**Task goal:**
One number is the full answer: how many lines in the records contain the word "orders"?

Records: Begin

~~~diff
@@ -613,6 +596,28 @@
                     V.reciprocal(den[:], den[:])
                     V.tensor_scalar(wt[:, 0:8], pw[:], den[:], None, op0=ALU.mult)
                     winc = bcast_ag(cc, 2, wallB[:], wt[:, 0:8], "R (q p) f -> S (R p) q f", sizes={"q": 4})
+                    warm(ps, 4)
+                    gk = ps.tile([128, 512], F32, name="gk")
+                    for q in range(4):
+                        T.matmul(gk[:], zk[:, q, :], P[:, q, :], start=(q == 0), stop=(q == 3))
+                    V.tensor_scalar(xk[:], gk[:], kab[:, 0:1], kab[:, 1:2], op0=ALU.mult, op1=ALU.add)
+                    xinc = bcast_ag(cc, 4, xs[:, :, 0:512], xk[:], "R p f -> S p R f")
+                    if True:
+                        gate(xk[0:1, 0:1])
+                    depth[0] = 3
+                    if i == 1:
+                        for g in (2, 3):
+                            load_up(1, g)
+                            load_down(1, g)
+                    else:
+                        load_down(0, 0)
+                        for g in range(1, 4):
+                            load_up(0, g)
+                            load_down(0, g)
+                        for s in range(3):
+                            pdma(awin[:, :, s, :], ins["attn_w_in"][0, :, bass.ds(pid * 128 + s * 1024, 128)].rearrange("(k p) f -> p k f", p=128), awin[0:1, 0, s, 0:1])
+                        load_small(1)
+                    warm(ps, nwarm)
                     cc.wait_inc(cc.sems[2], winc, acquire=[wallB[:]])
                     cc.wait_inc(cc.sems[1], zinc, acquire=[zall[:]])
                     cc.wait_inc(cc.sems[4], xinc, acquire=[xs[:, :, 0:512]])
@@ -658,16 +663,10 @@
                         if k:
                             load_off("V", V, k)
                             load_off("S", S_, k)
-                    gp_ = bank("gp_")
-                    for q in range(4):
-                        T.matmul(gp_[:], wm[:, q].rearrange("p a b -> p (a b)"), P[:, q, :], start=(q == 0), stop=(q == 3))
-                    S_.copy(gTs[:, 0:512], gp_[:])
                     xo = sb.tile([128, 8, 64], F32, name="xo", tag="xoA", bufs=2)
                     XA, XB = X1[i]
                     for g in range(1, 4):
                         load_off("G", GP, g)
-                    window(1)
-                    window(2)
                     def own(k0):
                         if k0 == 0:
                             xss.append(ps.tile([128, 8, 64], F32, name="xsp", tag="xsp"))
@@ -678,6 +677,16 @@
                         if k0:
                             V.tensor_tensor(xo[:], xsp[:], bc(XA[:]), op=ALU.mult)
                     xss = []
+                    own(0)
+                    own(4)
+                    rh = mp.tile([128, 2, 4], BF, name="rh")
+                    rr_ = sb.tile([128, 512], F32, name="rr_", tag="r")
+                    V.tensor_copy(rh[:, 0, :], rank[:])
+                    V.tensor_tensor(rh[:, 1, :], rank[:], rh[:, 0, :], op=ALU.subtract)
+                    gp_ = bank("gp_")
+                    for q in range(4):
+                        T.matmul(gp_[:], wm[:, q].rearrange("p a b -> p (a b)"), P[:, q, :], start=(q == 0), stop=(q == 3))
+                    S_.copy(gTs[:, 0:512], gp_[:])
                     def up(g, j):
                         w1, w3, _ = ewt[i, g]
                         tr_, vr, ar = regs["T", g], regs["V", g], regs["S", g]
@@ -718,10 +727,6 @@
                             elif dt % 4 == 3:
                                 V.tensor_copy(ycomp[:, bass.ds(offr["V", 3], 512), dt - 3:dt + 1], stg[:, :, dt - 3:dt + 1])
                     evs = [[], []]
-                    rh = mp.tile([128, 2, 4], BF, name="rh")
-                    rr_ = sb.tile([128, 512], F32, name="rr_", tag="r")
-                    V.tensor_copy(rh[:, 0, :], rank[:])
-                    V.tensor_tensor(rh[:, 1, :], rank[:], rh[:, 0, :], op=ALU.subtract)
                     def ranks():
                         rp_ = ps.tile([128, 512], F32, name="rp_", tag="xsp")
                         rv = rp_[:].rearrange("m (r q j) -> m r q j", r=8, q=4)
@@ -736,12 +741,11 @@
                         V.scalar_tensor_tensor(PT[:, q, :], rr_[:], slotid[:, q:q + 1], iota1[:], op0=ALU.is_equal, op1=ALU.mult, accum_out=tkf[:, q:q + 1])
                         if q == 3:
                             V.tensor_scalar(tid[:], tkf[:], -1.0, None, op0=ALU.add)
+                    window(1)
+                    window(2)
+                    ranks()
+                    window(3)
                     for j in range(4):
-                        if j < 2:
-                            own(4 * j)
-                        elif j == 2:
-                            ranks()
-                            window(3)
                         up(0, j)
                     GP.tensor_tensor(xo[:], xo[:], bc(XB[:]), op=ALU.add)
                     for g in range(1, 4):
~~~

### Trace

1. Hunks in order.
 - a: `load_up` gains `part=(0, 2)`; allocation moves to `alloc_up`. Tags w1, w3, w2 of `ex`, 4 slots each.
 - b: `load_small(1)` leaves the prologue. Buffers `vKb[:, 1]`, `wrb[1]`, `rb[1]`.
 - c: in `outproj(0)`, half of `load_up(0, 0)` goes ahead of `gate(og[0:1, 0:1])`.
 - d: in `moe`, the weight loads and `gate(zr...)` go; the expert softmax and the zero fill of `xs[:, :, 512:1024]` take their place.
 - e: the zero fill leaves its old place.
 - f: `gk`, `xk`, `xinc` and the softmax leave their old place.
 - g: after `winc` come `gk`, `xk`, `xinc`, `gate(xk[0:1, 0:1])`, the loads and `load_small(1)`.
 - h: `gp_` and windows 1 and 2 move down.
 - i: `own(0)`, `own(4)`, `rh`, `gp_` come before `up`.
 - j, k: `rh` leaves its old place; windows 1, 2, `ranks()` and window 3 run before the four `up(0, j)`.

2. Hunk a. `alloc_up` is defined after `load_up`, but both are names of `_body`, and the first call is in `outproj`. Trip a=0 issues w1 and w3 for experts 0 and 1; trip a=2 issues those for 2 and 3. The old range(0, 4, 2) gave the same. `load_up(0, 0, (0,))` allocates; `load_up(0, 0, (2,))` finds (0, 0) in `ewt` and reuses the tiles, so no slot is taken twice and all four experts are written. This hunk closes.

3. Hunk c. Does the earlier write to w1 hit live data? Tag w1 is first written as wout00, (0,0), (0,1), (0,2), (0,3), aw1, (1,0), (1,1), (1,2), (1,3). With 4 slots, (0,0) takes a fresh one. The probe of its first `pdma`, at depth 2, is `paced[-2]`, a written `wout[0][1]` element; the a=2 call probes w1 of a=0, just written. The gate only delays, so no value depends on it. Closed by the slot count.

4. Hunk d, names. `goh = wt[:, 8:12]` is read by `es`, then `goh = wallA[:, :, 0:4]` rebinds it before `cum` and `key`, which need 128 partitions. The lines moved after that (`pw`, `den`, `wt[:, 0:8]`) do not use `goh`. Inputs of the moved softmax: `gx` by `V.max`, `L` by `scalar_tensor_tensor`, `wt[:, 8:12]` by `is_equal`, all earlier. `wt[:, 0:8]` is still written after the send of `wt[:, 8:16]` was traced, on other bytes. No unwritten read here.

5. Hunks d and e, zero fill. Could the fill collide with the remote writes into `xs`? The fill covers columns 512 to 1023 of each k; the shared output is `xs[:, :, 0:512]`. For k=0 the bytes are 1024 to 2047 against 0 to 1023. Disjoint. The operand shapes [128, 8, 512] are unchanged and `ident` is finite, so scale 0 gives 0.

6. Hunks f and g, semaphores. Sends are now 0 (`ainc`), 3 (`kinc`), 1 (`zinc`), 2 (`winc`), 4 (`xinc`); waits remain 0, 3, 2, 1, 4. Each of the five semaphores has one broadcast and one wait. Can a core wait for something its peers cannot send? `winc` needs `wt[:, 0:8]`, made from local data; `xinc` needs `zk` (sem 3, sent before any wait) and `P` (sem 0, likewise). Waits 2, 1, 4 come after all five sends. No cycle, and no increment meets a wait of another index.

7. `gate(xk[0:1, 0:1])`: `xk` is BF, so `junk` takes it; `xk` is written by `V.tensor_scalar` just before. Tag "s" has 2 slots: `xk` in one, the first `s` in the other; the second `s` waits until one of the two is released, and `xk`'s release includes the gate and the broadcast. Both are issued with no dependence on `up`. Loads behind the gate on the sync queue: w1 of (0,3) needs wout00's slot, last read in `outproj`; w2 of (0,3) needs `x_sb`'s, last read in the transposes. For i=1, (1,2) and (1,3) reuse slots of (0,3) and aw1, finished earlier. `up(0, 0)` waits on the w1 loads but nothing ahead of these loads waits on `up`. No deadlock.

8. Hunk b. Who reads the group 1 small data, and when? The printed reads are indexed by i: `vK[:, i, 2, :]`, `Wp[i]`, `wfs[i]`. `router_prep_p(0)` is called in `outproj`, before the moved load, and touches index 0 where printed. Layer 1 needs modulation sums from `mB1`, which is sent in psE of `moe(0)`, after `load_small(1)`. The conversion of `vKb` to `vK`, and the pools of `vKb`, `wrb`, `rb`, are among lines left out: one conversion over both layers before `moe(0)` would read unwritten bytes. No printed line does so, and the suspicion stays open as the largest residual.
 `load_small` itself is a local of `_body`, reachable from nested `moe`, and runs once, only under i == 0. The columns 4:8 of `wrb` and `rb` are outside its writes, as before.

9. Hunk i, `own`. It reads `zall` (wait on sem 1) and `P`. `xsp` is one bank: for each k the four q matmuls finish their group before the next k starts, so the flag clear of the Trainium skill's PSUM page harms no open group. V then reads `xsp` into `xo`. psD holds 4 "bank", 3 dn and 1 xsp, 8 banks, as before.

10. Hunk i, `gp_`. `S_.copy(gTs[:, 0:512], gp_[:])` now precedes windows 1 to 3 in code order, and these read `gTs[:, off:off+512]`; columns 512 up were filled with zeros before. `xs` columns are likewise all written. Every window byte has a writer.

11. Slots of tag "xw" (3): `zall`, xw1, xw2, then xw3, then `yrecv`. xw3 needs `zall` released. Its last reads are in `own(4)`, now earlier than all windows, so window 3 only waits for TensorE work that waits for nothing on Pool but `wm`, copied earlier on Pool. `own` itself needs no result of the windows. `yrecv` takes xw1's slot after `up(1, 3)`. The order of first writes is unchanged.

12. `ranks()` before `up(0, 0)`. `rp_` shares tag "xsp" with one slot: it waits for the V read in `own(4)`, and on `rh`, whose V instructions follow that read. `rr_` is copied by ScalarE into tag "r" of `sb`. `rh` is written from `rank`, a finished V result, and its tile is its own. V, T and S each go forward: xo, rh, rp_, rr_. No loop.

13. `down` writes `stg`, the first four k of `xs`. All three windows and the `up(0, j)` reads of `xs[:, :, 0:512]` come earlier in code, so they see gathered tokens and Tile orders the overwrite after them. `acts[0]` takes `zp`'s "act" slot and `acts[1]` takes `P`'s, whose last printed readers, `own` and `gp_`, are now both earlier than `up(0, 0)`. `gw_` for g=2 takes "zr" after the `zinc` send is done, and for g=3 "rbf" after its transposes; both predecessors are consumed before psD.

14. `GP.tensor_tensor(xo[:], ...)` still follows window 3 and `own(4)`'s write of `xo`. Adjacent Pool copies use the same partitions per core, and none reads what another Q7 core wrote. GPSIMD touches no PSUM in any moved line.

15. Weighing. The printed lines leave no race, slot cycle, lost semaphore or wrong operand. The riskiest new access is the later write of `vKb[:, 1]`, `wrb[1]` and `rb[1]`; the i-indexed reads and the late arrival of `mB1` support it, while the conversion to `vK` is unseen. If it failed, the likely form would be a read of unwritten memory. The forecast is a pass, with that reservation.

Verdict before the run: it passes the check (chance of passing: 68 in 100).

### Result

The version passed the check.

Records: End
Records: Begin

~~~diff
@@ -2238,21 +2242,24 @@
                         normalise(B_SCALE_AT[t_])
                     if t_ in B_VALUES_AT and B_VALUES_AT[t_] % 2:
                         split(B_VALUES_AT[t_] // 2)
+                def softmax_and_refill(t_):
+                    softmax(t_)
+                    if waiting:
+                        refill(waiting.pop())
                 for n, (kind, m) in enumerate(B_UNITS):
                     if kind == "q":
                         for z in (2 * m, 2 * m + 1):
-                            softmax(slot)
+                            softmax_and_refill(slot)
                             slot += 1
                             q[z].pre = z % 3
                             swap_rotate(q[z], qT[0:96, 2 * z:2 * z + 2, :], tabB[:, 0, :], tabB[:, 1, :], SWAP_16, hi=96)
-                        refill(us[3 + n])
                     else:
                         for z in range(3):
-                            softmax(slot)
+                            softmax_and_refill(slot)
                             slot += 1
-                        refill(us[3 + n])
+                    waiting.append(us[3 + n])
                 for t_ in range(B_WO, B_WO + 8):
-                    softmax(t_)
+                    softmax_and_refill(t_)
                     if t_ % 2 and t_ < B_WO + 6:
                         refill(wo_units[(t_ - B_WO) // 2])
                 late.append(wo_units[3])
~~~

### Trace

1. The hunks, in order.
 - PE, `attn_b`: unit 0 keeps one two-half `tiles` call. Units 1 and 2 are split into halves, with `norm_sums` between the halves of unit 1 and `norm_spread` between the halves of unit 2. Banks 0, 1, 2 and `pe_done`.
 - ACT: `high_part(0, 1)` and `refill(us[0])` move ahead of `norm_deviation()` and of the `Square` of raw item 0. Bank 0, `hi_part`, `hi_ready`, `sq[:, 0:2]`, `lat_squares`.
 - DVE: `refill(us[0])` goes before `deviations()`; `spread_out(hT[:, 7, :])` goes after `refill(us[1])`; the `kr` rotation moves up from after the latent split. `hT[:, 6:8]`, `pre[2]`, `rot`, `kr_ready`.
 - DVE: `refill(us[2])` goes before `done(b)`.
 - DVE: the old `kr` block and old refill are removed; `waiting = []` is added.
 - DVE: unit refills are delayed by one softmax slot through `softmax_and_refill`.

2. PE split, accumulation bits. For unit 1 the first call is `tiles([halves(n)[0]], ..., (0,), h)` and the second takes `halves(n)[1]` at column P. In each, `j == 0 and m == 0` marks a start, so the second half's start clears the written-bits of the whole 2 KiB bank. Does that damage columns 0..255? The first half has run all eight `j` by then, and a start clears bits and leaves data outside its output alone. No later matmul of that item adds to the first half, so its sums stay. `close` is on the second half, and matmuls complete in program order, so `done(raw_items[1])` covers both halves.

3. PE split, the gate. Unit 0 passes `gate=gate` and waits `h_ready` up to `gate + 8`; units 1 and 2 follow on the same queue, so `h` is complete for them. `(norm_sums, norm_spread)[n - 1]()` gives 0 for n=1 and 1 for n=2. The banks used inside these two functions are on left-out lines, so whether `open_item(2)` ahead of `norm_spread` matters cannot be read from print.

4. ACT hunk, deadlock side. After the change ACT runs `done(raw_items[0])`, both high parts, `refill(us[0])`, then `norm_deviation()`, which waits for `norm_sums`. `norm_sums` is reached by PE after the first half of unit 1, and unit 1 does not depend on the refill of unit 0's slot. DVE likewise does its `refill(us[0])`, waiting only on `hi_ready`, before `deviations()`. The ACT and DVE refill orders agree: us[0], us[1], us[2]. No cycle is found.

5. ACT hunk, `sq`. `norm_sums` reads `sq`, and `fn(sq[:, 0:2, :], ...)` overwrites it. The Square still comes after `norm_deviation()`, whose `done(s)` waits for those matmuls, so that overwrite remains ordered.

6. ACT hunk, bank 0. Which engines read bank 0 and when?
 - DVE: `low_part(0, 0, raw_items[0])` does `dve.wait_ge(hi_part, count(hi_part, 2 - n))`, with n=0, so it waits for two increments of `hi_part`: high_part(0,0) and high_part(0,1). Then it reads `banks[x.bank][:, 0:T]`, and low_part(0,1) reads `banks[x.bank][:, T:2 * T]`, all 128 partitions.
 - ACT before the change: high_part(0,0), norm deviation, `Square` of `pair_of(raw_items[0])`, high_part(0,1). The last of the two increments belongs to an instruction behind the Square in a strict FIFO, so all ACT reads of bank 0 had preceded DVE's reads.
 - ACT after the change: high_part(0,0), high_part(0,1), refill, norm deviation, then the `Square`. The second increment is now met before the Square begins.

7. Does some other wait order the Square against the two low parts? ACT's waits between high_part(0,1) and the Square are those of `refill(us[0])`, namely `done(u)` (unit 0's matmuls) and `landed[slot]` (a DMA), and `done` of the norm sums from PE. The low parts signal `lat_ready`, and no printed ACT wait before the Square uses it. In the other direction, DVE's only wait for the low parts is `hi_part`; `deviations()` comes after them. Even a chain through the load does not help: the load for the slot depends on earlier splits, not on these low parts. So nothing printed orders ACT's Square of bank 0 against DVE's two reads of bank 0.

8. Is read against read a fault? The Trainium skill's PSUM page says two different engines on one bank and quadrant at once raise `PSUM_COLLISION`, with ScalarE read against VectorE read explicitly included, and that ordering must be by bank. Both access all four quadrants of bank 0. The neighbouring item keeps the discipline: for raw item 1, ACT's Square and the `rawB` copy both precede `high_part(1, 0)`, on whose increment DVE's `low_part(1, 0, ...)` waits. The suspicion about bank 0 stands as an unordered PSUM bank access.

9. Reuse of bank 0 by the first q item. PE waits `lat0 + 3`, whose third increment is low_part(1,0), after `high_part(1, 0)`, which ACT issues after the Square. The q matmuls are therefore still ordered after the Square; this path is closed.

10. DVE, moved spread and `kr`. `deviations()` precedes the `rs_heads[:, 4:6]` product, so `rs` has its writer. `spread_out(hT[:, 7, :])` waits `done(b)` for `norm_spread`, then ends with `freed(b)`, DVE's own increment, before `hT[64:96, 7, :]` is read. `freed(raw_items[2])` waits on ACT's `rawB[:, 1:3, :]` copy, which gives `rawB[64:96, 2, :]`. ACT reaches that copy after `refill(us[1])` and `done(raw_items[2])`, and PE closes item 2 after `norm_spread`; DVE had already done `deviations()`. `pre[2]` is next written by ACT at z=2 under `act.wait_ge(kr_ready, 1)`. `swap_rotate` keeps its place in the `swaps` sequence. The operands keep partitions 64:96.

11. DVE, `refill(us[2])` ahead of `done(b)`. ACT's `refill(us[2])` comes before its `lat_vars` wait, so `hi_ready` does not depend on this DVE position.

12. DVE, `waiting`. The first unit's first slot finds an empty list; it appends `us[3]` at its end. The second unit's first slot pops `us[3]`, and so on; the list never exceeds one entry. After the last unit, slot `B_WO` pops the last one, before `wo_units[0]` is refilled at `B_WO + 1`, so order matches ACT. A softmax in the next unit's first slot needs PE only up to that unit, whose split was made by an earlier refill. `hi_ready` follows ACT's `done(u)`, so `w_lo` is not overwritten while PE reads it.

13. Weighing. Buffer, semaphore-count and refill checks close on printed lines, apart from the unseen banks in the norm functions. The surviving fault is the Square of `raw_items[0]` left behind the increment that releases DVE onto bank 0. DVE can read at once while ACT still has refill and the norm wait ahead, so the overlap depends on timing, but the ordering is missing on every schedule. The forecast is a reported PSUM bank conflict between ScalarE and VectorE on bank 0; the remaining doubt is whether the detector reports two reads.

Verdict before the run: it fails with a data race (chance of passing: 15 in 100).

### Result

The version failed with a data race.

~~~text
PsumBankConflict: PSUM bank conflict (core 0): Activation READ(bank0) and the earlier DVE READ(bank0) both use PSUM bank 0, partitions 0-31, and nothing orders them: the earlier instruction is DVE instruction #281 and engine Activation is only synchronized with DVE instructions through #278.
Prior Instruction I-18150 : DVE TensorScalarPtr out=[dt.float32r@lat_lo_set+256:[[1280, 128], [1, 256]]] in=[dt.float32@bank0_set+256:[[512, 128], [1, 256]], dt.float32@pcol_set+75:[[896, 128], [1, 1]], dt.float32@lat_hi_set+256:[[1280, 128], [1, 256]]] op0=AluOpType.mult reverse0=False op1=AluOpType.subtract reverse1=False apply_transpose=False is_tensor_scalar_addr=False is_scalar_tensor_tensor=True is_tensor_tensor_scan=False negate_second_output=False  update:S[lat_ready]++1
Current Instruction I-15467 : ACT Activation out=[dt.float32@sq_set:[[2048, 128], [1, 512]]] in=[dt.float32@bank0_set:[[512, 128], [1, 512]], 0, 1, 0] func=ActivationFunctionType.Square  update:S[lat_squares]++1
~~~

Records: End
Records: Begin

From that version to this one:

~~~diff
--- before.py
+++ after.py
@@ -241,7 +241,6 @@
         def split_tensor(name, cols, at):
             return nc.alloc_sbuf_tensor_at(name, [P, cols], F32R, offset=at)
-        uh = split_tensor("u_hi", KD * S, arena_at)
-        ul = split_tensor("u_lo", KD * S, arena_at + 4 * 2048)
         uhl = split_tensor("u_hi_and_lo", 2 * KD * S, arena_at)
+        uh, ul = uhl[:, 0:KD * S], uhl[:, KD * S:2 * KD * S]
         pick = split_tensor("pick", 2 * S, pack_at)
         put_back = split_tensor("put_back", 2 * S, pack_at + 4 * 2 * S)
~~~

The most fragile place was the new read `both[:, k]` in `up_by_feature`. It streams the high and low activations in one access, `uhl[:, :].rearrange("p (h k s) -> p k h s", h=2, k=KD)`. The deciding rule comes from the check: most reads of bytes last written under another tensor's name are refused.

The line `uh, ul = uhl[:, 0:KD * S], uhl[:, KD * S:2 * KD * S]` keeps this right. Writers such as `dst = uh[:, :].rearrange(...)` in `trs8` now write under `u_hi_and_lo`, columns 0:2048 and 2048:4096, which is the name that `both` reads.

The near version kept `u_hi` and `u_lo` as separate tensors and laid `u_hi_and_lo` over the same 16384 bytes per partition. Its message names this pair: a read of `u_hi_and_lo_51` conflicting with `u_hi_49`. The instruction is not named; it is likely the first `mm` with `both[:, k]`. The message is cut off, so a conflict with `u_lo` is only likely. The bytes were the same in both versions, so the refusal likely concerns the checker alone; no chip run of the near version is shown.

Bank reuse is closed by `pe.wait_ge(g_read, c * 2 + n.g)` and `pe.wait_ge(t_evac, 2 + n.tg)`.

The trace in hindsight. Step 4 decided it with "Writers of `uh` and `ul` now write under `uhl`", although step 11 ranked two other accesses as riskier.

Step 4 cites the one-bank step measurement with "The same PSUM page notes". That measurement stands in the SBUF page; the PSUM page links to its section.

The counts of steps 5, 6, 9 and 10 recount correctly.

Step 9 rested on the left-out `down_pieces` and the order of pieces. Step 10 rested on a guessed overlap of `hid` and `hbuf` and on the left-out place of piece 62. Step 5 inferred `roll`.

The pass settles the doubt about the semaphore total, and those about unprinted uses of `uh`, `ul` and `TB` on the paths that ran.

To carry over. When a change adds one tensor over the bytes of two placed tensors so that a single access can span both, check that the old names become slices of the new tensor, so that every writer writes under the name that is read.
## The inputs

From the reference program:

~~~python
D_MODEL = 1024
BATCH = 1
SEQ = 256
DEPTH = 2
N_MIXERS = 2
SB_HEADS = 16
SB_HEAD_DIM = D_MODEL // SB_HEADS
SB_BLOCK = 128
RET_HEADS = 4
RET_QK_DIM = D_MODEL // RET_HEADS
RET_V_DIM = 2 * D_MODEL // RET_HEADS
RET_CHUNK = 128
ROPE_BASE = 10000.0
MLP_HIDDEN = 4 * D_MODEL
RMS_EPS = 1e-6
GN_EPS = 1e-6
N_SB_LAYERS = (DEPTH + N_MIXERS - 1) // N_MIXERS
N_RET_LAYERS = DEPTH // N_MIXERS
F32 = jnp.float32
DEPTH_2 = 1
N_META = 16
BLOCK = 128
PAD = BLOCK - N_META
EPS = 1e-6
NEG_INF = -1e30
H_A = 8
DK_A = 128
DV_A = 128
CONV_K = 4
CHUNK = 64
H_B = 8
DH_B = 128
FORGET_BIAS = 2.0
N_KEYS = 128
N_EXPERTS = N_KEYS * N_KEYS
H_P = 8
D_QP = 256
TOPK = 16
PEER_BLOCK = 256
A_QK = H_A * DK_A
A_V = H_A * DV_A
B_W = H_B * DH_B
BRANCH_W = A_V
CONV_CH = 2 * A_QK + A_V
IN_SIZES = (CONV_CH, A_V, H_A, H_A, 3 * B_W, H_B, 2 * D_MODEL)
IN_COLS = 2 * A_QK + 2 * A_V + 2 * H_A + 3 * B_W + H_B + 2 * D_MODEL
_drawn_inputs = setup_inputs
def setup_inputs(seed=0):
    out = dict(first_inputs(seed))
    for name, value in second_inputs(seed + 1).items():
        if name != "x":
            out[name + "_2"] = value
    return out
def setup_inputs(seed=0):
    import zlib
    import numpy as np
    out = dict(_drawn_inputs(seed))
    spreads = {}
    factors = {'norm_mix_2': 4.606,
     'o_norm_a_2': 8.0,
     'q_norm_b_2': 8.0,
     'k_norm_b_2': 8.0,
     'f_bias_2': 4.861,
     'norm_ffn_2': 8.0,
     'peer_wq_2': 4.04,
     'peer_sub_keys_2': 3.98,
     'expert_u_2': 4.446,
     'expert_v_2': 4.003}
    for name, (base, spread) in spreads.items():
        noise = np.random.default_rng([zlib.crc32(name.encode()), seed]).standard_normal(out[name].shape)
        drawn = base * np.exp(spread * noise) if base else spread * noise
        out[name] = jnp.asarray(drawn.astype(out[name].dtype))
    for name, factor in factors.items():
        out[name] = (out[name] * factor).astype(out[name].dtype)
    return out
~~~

Records: End

**Result:**
4